## Your assignment
Your answer must be a single number: how many lines in the records include the word "DVEq".

## Dataset entries
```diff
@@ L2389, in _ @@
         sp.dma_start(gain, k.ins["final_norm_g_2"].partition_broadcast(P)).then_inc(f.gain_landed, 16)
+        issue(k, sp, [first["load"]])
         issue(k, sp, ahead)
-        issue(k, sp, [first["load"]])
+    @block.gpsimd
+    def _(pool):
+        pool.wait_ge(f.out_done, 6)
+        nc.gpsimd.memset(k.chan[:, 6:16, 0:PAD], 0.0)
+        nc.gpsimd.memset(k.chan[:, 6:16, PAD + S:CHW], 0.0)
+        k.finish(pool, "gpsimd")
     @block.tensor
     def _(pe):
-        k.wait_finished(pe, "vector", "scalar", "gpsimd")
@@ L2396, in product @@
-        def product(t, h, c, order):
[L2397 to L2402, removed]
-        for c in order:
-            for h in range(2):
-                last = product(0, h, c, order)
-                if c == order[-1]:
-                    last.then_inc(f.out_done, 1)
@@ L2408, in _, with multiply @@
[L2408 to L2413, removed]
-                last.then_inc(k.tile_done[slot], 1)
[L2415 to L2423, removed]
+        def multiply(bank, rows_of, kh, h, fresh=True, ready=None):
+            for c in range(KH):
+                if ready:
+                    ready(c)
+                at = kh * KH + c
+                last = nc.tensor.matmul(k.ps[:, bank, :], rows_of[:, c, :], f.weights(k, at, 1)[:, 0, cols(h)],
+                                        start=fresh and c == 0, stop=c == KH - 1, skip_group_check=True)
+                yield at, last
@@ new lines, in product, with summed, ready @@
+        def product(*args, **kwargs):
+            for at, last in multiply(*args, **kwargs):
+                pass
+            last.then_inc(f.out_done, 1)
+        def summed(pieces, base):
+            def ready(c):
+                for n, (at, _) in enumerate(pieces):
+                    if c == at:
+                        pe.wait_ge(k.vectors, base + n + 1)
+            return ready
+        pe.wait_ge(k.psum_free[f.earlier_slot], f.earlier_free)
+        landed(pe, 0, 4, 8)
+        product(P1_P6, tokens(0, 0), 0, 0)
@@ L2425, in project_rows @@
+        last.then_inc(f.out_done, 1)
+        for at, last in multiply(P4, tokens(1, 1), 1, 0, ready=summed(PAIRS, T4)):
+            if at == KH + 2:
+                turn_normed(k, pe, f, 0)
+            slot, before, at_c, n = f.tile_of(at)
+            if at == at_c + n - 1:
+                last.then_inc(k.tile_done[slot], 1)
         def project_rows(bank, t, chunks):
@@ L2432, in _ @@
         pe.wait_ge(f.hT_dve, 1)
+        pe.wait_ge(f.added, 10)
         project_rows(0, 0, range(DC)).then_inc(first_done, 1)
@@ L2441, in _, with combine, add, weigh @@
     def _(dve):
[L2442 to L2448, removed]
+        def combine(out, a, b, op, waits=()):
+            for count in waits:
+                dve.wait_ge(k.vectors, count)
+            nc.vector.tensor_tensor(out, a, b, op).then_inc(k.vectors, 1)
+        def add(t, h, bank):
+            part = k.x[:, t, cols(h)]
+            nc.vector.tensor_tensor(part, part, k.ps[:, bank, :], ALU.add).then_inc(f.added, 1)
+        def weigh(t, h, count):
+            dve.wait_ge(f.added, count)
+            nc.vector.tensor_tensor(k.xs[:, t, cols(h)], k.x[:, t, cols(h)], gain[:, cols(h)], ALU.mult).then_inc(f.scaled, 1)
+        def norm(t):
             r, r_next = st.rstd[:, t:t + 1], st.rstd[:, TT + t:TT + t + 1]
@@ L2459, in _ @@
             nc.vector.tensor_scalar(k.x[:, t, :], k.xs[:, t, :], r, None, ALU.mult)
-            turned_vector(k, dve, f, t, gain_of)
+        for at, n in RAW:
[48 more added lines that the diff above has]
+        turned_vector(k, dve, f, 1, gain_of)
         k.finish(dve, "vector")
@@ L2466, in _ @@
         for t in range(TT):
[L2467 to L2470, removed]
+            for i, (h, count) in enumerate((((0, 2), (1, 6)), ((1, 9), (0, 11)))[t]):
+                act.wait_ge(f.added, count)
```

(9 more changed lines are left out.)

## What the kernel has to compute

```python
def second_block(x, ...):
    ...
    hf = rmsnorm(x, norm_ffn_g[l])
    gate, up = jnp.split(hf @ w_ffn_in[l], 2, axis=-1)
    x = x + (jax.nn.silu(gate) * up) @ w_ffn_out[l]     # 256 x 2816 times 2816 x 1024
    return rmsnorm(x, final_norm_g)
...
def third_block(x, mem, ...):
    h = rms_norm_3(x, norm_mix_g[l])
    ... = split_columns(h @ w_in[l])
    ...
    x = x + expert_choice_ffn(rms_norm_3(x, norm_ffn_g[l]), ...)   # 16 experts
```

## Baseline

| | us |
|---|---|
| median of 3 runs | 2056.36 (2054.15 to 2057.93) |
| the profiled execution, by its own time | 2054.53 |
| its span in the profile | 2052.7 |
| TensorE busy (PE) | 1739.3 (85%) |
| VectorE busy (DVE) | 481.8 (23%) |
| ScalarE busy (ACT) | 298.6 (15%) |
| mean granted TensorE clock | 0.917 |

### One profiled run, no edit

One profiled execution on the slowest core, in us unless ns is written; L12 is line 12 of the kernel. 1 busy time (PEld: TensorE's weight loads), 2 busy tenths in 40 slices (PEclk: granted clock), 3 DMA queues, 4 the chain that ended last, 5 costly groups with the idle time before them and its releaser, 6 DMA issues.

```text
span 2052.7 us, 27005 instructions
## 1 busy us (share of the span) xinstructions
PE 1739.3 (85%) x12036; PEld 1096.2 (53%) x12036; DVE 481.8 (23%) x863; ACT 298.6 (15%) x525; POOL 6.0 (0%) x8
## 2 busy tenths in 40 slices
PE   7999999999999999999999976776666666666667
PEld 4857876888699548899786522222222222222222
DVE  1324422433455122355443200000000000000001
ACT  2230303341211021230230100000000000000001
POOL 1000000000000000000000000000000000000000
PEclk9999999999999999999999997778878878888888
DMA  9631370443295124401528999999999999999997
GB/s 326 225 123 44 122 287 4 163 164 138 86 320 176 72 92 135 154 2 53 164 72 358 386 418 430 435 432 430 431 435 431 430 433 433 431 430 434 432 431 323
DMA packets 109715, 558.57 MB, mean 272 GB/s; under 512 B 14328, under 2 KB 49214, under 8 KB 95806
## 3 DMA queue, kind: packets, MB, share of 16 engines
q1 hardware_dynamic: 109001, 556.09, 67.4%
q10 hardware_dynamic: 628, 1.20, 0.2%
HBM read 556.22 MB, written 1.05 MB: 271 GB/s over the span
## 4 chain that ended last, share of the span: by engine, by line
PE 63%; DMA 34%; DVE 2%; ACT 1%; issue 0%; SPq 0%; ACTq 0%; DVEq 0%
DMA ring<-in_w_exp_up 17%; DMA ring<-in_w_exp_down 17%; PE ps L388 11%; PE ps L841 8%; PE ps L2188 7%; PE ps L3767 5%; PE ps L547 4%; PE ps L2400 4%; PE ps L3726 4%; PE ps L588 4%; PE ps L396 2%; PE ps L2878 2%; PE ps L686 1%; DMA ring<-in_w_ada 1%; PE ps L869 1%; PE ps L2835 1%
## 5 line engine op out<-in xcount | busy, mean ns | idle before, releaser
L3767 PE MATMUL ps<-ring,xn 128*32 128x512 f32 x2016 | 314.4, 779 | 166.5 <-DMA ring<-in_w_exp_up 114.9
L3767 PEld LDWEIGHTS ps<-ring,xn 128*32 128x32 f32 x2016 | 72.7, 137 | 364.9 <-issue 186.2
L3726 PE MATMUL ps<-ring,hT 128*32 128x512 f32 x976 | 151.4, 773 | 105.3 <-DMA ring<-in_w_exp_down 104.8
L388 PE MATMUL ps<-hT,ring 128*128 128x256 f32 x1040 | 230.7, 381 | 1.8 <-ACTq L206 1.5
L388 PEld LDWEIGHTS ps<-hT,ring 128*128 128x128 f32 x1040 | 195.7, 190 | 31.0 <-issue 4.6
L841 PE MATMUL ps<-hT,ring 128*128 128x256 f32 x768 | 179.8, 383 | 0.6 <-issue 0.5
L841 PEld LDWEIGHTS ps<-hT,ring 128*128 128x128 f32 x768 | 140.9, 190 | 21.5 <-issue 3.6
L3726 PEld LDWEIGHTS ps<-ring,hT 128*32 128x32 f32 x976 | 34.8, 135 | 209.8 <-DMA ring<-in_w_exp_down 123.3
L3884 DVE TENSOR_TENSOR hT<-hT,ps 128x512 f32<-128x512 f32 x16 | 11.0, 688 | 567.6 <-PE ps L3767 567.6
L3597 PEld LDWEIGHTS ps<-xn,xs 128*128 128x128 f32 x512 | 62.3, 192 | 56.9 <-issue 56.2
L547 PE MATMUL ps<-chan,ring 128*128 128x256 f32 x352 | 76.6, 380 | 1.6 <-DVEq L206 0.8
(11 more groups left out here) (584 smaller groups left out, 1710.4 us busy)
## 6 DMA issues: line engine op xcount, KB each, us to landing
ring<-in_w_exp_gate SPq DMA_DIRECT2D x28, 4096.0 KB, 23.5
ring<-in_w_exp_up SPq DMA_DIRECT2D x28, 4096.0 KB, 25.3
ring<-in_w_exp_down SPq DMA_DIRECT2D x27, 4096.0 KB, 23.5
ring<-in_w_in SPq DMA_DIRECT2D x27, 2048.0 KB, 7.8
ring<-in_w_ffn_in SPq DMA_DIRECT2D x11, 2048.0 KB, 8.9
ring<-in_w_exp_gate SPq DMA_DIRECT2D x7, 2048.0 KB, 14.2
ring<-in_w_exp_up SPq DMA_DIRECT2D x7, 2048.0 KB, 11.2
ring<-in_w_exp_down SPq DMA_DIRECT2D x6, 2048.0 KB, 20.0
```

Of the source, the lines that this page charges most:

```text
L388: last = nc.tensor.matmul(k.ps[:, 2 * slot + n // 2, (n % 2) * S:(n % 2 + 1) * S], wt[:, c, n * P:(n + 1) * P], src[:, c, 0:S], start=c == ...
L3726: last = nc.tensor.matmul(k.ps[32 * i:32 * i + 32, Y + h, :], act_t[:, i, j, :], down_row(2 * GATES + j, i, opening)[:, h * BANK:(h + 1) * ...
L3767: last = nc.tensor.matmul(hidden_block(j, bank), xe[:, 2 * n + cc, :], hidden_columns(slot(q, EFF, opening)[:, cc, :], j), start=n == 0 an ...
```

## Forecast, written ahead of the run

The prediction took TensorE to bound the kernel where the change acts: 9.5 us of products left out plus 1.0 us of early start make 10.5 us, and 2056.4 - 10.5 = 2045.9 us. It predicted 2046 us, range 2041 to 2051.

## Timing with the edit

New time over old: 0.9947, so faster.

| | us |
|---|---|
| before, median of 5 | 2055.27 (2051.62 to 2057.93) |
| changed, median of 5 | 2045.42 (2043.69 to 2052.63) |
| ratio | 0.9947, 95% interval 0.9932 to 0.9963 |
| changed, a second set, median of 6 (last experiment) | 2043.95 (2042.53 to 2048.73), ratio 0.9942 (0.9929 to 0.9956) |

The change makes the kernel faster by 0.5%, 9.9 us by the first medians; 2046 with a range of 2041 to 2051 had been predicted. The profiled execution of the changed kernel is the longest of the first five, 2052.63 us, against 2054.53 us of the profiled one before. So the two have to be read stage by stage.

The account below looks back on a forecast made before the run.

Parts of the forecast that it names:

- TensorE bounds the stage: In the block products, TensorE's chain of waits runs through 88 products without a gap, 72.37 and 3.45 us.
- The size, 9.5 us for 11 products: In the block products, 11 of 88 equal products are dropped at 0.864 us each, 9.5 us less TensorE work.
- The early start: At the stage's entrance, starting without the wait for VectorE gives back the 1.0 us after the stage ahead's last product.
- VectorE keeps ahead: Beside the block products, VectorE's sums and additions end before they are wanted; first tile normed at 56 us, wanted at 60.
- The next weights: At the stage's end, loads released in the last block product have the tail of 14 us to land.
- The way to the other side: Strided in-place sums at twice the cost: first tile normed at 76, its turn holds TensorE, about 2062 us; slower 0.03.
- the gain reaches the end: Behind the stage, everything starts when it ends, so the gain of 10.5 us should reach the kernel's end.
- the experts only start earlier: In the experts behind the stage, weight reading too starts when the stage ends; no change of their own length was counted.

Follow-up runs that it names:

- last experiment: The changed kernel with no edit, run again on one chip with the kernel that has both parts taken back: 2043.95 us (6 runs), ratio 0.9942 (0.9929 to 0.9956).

## Response to the task
2